WHAT IS EXPECTED >> Copy each line below that has "None".

[Collected data entries]
((

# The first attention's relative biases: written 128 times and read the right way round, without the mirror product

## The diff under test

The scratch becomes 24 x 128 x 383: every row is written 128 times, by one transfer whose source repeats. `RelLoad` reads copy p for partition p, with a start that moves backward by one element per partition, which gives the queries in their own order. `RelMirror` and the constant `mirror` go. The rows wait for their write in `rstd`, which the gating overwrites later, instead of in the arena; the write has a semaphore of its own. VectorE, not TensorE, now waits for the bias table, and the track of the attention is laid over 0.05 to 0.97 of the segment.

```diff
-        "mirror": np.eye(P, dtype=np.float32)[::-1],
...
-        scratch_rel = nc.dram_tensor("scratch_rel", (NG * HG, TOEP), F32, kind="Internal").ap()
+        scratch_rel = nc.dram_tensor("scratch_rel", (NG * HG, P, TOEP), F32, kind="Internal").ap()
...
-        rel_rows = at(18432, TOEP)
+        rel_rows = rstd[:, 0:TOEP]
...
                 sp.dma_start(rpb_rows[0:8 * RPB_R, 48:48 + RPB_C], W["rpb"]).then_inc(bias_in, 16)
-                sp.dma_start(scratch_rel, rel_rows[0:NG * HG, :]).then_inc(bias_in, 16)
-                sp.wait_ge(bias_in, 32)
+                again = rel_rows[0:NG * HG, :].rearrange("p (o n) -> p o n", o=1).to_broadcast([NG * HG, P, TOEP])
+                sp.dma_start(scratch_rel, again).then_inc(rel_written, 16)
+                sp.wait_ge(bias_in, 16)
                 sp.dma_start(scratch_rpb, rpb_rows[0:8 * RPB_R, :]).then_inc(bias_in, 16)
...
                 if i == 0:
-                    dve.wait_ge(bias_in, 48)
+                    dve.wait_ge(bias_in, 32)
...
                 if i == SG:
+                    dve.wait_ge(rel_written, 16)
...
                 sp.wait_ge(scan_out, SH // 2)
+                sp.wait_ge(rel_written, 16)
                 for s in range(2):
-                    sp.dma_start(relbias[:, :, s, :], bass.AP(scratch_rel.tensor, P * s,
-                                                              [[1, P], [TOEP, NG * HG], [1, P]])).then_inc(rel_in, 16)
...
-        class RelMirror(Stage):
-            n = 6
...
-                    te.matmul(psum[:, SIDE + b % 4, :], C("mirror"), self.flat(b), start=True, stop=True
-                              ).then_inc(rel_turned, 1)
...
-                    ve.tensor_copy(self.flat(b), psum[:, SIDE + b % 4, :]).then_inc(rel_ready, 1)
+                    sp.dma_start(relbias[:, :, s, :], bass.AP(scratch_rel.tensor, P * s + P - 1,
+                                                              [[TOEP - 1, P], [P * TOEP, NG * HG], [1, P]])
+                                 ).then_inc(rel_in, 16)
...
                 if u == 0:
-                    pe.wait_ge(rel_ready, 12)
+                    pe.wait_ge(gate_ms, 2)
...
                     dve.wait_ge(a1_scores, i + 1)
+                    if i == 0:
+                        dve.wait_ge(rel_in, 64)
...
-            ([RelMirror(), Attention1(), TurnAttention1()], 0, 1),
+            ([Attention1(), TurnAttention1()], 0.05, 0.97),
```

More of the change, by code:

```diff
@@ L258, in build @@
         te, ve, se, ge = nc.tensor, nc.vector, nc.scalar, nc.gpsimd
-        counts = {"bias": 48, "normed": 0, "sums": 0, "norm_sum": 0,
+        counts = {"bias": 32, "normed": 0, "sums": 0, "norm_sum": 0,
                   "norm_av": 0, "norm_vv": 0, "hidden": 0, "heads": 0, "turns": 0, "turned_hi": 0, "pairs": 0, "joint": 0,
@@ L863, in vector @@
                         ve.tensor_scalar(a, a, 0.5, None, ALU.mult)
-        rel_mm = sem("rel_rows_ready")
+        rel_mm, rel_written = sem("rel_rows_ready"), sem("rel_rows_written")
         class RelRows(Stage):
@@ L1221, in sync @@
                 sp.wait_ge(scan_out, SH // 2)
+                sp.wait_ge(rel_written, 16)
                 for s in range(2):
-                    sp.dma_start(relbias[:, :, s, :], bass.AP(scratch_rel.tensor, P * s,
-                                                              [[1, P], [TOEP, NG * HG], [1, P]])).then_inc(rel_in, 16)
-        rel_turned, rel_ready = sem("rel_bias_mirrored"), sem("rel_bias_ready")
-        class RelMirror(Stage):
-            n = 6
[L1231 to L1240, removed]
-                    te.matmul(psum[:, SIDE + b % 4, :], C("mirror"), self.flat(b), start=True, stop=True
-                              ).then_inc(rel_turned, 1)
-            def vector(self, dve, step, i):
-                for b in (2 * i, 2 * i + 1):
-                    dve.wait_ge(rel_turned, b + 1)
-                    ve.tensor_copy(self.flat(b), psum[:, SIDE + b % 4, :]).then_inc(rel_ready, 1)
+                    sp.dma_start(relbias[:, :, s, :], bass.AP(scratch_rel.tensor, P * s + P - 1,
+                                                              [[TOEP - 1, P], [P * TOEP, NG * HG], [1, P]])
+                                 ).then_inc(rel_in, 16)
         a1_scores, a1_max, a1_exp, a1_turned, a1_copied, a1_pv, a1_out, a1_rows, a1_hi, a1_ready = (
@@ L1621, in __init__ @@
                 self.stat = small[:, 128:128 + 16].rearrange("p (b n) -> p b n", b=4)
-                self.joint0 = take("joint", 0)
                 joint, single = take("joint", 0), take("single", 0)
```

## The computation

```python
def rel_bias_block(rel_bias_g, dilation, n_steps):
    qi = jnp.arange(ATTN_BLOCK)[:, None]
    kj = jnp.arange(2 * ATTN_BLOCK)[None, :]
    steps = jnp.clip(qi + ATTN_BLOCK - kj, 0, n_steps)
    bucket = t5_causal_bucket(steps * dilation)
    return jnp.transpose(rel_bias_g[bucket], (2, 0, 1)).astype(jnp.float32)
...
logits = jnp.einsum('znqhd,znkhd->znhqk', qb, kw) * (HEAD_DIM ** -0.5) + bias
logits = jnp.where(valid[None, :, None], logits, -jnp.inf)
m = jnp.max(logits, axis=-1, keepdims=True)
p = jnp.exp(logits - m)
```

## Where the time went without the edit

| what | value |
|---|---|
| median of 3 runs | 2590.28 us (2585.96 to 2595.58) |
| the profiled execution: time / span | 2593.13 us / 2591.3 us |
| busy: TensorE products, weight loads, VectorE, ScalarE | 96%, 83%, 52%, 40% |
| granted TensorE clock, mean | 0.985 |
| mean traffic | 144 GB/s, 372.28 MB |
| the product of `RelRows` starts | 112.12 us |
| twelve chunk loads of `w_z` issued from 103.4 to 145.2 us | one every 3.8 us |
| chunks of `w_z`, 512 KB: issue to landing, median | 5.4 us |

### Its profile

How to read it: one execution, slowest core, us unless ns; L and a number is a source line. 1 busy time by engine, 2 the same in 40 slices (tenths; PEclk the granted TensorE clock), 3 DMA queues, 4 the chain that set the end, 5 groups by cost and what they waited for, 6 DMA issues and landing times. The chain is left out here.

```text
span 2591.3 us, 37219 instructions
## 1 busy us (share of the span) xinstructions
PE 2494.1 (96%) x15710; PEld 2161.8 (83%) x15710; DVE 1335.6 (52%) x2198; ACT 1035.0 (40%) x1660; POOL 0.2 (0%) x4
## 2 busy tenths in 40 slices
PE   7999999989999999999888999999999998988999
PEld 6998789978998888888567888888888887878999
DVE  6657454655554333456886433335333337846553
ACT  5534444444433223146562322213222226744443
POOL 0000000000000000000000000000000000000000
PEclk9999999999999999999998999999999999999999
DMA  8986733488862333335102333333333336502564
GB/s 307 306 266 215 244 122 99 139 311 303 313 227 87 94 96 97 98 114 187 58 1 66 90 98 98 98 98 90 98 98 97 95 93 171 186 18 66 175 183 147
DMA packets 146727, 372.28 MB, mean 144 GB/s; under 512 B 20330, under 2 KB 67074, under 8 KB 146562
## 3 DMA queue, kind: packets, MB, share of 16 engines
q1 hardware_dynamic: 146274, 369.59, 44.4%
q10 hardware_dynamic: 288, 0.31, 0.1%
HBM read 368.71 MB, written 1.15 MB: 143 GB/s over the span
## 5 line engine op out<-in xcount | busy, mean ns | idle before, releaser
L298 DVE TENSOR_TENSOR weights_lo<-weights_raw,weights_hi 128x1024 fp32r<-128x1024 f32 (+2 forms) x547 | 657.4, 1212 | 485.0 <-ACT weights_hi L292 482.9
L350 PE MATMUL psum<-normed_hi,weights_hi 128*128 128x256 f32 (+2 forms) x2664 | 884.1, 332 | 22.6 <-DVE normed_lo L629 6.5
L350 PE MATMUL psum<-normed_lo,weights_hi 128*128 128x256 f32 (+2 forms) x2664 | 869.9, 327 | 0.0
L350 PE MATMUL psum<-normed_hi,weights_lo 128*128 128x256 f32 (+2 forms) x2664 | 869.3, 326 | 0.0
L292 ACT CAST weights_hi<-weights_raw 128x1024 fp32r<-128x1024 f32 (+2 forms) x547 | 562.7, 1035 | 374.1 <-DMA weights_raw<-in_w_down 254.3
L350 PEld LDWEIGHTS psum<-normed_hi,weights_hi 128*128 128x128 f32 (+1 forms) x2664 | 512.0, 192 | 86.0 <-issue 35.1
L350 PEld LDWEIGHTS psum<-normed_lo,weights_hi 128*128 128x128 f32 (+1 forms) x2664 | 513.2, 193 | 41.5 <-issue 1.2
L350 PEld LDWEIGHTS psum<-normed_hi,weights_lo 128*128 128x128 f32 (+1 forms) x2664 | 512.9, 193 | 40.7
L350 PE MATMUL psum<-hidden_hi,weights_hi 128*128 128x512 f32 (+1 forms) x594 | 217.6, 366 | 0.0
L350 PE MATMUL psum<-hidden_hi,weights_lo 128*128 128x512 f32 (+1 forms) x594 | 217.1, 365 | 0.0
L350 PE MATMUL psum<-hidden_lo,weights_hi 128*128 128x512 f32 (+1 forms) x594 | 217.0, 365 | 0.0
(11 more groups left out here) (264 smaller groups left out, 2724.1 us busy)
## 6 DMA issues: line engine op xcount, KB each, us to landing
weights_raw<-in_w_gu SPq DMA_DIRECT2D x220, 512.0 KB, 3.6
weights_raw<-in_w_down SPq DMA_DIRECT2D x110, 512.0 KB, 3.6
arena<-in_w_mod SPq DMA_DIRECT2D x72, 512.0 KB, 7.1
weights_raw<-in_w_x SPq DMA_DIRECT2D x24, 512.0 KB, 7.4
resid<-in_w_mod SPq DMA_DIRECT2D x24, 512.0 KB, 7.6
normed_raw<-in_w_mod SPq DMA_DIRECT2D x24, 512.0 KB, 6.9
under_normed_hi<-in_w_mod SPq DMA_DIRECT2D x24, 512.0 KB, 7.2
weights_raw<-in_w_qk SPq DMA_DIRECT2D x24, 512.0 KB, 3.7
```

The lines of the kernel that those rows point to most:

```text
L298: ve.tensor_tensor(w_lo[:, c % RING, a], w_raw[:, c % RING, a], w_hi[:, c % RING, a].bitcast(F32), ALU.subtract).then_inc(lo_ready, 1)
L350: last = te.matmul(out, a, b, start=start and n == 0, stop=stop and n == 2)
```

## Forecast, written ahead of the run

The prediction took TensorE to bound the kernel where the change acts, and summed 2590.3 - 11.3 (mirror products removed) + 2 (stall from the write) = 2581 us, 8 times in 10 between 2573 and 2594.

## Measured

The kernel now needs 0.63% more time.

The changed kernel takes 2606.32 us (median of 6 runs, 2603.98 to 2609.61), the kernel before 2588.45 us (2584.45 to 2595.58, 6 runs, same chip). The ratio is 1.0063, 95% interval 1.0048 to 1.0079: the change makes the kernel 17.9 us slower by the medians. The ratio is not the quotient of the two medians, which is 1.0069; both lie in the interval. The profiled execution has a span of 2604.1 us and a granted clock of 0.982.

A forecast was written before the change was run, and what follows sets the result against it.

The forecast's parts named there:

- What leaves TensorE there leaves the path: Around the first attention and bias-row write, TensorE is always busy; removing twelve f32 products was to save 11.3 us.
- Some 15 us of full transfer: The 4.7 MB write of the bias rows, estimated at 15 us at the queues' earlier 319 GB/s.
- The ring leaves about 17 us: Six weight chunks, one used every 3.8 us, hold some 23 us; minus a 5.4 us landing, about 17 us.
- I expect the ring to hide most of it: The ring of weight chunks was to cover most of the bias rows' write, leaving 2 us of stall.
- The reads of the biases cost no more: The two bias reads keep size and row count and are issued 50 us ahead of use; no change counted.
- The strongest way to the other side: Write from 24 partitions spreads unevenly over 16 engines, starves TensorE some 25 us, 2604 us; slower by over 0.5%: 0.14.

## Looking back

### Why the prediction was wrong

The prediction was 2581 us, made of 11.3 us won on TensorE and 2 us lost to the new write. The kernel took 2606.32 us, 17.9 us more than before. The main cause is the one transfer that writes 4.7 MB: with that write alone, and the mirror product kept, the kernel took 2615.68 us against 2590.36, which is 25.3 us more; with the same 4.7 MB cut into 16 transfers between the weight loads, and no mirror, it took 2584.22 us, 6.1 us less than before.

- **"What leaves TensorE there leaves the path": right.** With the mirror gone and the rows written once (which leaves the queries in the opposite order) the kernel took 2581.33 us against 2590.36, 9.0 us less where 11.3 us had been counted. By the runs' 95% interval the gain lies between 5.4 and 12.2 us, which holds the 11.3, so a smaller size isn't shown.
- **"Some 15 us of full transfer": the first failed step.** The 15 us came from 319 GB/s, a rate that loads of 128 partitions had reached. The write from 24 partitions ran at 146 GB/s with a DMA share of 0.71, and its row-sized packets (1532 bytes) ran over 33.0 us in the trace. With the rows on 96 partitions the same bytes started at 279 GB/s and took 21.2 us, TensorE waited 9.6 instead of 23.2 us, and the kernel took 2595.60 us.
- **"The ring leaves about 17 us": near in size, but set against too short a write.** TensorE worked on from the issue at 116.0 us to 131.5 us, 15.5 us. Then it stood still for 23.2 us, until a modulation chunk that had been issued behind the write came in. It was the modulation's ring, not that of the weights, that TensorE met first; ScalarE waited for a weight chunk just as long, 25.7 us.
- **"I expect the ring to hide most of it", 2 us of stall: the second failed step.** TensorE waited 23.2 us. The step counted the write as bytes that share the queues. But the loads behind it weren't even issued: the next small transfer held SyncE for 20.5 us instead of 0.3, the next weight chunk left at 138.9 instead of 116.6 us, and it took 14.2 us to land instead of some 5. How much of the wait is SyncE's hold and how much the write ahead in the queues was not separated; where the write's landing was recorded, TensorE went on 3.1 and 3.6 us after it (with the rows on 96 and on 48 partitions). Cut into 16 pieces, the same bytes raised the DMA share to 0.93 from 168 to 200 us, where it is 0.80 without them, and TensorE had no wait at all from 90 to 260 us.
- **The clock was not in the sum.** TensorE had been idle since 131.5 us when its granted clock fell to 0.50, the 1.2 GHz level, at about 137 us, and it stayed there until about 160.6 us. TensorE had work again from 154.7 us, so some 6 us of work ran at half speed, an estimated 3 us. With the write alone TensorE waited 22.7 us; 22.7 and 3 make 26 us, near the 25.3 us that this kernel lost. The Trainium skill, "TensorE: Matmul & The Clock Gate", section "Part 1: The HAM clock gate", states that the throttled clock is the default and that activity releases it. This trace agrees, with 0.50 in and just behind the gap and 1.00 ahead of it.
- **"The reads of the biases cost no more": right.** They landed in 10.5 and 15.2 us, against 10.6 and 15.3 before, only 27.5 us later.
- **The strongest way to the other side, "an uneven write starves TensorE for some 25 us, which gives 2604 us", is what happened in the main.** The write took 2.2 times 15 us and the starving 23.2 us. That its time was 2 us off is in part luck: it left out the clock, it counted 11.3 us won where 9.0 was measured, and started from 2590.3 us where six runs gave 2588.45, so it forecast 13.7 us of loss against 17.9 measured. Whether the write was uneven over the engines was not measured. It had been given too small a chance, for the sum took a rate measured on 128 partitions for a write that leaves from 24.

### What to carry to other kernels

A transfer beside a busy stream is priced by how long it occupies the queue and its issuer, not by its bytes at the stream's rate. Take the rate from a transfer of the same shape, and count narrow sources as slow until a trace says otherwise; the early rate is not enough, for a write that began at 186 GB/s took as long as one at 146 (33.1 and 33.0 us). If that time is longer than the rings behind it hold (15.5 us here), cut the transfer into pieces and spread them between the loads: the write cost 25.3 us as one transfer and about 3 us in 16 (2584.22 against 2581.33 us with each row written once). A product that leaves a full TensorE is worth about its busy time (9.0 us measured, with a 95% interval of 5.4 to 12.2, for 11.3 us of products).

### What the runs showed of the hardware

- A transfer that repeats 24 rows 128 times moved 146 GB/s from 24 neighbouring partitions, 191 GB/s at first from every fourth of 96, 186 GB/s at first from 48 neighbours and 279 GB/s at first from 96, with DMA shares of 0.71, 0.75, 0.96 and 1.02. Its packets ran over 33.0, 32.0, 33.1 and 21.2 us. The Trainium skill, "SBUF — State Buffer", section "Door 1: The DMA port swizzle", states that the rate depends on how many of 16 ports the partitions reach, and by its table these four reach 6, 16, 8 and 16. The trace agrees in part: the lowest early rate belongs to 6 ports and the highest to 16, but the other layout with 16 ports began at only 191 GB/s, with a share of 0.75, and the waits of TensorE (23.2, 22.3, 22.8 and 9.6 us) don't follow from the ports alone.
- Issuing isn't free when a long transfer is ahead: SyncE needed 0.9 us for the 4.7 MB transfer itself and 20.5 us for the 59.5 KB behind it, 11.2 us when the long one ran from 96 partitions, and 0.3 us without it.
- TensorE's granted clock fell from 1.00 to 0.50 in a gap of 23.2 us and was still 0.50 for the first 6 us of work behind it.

))

ANSWER SPACE >>
                         ve.tensor_scalar(a, a, 0.5, None, ALU.mult)
    qi = jnp.arange(ATTN_BLOCK)[:, None]
    kj = jnp.arange(2 * ATTN_BLOCK)[None, :]
logits = jnp.where(valid[None, :, None], logits, -jnp.inf)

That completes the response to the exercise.